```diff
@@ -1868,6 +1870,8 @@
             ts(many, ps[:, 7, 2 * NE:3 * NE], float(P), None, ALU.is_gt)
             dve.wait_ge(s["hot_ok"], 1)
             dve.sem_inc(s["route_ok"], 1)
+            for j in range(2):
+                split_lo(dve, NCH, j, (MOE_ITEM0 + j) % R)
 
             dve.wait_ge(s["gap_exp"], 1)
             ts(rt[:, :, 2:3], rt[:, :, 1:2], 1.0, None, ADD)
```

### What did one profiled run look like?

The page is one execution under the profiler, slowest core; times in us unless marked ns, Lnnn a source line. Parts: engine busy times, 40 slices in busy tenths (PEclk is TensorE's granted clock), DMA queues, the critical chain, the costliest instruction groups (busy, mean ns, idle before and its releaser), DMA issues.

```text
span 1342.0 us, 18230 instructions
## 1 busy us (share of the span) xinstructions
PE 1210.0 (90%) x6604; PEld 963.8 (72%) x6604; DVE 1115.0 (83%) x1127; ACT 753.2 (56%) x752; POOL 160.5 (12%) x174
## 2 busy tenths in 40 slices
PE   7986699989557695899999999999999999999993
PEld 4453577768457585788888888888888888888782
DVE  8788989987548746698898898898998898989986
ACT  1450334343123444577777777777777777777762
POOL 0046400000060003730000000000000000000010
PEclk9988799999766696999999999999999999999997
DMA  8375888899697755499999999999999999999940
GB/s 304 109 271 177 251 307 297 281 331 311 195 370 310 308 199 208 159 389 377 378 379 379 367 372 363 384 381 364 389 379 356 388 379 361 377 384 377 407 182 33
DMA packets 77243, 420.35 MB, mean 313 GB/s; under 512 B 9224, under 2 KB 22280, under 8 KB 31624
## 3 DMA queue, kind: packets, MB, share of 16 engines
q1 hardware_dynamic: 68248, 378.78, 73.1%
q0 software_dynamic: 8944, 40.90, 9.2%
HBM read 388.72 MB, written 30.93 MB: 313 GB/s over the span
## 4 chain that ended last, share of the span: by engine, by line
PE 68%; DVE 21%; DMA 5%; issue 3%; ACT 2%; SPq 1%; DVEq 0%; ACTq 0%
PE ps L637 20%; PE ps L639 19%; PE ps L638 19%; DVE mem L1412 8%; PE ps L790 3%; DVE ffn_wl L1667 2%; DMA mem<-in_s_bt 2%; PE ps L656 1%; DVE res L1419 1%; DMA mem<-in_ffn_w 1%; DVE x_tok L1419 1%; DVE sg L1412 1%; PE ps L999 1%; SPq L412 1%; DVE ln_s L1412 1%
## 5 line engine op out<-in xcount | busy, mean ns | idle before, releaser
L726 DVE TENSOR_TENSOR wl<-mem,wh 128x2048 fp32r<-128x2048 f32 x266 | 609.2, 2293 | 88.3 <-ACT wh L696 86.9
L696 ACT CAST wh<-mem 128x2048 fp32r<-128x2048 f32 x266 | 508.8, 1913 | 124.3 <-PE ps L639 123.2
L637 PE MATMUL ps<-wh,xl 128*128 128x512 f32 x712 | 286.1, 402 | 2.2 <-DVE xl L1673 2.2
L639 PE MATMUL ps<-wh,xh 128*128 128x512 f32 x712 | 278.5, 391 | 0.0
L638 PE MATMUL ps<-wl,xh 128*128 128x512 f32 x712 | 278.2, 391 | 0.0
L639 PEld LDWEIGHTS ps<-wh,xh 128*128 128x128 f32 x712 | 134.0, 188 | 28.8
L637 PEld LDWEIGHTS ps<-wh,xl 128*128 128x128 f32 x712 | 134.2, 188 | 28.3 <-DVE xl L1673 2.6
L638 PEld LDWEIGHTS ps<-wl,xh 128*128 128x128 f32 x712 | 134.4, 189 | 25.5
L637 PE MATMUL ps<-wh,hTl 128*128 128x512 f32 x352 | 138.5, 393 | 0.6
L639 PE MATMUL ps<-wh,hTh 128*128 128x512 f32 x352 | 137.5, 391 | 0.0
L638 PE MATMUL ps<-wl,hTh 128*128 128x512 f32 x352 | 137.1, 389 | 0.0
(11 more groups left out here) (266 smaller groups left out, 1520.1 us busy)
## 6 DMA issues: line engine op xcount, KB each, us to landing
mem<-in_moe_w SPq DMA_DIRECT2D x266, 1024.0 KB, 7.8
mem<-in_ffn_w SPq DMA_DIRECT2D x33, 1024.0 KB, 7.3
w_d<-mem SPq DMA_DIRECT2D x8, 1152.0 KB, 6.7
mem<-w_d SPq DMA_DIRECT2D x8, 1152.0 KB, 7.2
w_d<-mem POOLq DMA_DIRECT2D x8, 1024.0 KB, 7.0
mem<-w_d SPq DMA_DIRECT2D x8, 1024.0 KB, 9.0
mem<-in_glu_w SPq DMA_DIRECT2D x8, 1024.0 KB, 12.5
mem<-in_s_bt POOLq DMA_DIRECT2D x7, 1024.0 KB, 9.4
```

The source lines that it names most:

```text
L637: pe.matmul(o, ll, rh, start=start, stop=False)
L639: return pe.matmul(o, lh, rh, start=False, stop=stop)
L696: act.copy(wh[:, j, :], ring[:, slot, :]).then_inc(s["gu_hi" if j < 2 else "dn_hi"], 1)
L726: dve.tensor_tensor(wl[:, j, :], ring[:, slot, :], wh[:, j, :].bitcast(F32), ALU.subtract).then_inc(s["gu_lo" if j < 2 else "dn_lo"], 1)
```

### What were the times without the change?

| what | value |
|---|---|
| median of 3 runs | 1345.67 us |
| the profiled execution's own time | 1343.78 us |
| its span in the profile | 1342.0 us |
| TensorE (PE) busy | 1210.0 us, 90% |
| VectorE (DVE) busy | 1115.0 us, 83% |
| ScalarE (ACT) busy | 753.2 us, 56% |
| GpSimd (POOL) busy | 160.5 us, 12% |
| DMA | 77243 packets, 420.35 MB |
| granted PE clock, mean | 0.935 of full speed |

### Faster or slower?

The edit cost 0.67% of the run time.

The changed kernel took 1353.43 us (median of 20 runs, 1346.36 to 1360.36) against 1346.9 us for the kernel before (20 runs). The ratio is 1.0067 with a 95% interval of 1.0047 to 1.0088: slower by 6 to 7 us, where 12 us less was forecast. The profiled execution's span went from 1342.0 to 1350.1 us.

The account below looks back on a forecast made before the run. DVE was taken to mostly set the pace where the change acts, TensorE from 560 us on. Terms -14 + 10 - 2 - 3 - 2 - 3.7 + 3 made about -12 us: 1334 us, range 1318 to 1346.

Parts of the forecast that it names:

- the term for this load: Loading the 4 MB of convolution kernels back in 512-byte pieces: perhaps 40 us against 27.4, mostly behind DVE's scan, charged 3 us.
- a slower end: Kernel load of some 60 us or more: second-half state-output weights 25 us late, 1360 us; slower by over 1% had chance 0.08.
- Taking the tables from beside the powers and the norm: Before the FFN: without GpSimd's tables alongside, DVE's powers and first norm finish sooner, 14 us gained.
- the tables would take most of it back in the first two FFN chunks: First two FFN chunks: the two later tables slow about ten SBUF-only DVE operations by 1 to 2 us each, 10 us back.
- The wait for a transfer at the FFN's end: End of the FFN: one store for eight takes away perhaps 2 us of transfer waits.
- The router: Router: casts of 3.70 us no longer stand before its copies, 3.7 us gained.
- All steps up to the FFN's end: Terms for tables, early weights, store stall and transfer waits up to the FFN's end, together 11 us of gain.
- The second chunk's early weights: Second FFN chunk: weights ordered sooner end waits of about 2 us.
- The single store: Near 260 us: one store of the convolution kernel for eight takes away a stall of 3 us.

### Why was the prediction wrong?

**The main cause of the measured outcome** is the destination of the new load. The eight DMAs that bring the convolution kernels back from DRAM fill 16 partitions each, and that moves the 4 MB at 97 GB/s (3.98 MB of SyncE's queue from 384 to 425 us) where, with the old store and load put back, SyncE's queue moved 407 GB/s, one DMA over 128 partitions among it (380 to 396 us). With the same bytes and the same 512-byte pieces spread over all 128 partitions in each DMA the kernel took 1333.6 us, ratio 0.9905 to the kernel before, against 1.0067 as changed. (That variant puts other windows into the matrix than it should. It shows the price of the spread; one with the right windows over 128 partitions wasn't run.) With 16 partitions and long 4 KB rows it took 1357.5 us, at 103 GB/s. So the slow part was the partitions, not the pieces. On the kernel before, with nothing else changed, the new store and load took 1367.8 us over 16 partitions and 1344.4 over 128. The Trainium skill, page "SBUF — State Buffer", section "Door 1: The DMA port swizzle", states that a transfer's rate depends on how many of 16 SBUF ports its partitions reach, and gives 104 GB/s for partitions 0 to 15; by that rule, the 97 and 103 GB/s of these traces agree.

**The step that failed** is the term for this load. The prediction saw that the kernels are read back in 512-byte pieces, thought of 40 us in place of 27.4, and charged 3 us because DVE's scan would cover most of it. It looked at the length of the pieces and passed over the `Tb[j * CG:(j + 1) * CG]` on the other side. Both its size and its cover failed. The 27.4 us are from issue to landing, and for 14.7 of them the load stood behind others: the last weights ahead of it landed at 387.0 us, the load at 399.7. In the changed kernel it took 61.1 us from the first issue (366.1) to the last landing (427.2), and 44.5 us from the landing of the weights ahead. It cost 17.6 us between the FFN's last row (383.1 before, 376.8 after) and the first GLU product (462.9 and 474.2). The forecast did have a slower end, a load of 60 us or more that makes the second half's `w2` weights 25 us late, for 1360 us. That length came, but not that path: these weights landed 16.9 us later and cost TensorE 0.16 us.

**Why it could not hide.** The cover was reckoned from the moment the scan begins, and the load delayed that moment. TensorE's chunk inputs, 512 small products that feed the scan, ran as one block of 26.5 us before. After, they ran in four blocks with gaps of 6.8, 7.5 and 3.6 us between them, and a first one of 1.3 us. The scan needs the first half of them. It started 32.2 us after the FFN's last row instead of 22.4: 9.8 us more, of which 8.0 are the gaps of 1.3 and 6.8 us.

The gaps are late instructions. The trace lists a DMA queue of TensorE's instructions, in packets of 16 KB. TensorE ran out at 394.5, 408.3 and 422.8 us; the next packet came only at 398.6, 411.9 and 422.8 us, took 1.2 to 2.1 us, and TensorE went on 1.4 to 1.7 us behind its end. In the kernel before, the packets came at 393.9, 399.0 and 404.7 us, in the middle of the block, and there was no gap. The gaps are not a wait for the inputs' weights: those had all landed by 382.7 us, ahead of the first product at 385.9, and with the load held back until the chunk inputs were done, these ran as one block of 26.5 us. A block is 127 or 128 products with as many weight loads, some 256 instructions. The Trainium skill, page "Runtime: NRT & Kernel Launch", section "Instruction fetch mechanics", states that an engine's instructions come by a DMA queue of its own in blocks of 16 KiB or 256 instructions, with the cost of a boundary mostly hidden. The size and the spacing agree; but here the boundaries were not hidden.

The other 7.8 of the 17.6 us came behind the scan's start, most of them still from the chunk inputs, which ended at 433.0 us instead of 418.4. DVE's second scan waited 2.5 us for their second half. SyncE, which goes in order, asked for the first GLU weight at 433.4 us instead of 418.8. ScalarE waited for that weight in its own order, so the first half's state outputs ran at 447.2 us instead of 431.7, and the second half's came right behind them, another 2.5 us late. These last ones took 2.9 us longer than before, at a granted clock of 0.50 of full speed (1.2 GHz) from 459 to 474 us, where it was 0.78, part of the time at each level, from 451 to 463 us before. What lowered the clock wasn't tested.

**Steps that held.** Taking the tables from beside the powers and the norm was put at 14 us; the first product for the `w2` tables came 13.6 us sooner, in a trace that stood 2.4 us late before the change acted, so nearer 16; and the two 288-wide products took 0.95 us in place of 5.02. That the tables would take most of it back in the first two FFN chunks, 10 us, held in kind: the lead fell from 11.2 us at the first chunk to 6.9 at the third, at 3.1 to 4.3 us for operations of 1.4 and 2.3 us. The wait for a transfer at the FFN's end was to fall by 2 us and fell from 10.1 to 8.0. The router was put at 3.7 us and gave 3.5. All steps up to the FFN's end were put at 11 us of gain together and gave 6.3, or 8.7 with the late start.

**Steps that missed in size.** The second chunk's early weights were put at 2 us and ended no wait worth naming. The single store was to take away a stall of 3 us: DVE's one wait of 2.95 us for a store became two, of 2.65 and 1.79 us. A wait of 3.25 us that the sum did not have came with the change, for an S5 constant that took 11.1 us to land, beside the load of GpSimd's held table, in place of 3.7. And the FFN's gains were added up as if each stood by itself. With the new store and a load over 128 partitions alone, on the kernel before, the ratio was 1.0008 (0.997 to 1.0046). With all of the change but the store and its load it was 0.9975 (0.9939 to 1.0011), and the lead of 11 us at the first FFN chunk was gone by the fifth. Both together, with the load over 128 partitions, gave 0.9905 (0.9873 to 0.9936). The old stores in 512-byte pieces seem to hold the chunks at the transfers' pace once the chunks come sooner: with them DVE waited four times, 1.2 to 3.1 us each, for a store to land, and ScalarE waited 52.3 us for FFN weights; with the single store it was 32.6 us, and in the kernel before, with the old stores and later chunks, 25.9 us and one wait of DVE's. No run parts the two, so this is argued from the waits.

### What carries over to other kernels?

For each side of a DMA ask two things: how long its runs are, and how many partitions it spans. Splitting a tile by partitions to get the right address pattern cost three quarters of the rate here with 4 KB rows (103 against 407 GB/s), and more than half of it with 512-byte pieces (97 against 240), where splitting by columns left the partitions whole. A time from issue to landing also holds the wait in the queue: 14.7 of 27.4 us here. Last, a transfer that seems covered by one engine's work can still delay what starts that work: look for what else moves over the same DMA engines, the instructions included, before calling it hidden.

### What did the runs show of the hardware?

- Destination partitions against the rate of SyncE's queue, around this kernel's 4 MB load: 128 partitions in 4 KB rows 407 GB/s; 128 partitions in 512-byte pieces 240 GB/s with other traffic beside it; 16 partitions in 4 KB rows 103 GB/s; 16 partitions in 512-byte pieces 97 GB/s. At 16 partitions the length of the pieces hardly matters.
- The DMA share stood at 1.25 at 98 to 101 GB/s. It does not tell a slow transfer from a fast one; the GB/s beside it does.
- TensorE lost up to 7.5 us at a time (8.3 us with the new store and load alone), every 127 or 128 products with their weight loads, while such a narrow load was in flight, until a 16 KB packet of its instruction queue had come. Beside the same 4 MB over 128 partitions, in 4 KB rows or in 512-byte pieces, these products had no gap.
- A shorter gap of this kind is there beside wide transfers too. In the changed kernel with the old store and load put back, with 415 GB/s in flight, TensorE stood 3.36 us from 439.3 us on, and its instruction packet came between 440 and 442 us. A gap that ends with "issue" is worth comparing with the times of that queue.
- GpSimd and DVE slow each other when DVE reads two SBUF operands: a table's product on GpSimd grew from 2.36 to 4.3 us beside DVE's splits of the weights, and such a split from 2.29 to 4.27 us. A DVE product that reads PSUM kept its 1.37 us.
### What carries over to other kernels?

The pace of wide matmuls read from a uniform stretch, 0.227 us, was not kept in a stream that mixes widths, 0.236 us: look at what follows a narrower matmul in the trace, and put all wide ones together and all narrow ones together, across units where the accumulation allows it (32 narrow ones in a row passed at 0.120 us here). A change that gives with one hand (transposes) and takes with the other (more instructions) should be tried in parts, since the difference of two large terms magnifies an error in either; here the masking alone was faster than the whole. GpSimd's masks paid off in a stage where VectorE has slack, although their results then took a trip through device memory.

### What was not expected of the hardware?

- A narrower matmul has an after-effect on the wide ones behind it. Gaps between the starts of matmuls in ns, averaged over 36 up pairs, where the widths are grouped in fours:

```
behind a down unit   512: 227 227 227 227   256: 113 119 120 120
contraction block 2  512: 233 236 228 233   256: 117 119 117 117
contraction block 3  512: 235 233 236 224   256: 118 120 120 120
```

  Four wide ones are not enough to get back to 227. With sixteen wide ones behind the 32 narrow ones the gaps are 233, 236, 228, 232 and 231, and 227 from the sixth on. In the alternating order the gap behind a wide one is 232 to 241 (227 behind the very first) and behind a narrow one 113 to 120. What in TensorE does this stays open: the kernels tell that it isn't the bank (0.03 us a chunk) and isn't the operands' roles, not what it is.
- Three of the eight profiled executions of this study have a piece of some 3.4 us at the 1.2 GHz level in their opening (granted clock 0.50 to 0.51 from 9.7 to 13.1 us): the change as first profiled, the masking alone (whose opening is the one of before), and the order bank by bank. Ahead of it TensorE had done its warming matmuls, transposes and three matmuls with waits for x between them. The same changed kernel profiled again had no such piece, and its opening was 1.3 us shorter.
= = = =
> **What is expected**:
Extract every line above that contains the word "ScalarE".

> **Result of this task**:
| ScalarE (ACT) busy | 753.2 us, 56% |
The other 7.8 of the 17.6 us came behind the scan's start, most of them still from the chunk inputs, which ended at 433.0 us instead of 418.4. DVE's second scan waited 2.5 us for their second half. SyncE, which goes in order, asked for the first GLU weight at 433.4 us instead of 418.8. ScalarE waited for that weight in its own order, so the first half's state outputs ran at 447.2 us instead of 431.7, and the second half's came right behind them, another 2.5 us late. These last ones took 2.9 us longer than before, at a granted clock of 0.50 of full speed (1.2 GHz) from 459 to 474 us, where it was 0.78, part of the time at each level, from 451 to 463 us before. What lowered the clock wasn't tested.
**Steps that missed in size.** The second chunk's early weights were put at 2 us and ended no wait worth naming. The single store was to take away a stall of 3 us: DVE's one wait of 2.95 us for a store became two, of 2.65 and 1.79 us. A wait of 3.25 us that the sum did not have came with the change, for an S5 constant that took 11.1 us to land, beside the load of GpSimd's held table, in place of 3.7. And the FFN's gains were added up as if each stood by itself. With the new store and a load over 128 partitions alone, on the kernel before, the ratio was 1.0008 (0.997 to 1.0046). With all of the change but the store and its load it was 0.9975 (0.9939 to 1.0011), and the lead of 11 us at the first FFN chunk was gone by the fifth. Both together, with the load over 128 partitions, gave 0.9905 (0.9873 to 0.9936). The old stores in 512-byte pieces seem to hold the chunks at the transfers' pace once the chunks come sooner: with them DVE waited four times, 1.2 to 3.1 us each, for a store to land, and ScalarE waited 52.3 us for FFN weights; with the single store it was 32.6 us, and in the kernel before, with the old stores and later chunks, 25.9 us and one wait of DVE's. No run parts the two, so this is argued from the waits.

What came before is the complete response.